**Given data**
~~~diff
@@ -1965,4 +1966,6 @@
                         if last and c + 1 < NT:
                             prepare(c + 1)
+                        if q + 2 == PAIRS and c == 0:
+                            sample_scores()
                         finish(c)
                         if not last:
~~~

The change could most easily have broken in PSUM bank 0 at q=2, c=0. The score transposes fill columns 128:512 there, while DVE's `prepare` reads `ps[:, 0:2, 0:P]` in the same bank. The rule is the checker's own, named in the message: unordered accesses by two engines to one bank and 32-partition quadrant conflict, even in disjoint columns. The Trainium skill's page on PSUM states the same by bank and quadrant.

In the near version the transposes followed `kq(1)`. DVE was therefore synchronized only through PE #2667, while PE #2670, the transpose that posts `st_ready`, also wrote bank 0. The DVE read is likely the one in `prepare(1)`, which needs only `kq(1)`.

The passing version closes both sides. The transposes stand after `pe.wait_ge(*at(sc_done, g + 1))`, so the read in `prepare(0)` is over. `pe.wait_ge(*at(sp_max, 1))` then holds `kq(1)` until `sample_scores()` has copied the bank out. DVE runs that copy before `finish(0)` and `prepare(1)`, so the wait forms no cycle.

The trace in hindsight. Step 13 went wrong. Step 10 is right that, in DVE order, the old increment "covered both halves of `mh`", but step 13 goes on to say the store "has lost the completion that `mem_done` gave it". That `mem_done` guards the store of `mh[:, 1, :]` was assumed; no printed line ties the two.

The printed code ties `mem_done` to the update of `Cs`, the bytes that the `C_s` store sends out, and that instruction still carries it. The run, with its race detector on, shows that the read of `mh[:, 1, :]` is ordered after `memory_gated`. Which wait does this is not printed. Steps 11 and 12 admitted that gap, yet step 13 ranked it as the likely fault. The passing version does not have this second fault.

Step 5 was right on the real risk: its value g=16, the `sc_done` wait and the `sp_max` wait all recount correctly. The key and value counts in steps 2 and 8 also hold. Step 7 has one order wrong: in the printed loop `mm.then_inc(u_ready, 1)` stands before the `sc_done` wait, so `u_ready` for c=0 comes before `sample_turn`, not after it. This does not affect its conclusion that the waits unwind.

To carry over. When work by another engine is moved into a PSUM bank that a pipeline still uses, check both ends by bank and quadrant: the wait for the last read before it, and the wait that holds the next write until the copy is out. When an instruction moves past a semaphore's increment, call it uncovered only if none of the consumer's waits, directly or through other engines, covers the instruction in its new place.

**What you should do**
Please make your reply exactly the lines from the one containing "The printed code" through the end of the entries above, and nothing more.

**Task response**
The printed code ties `mem_done` to the update of `Cs`, the bytes that the `C_s` store sends out, and that instruction still carries it. The run, with its race detector on, shows that the read of `mh[:, 1, :]` is ordered after `memory_gated`. Which wait does this is not printed. Steps 11 and 12 admitted that gap, yet step 13 ranked it as the likely fault. The passing version does not have this second fault.

Step 5 was right on the real risk: its value g=16, the `sc_done` wait and the `sp_max` wait all recount correctly. The key and value counts in steps 2 and 8 also hold. Step 7 has one order wrong: in the printed loop `mm.then_inc(u_ready, 1)` stands before the `sc_done` wait, so `u_ready` for c=0 comes before `sample_turn`, not after it. This does not affect its conclusion that the waits unwind.

To carry over. When work by another engine is moved into a PSUM bank that a pipeline still uses, check both ends by bank and quadrant: the wait for the last read before it, and the wait that holds the next write until the copy is out. When an instruction moves past a semaphore's increment, call it uncovered only if none of the consumer's waits, directly or through other engines, covers the instruction in its new place.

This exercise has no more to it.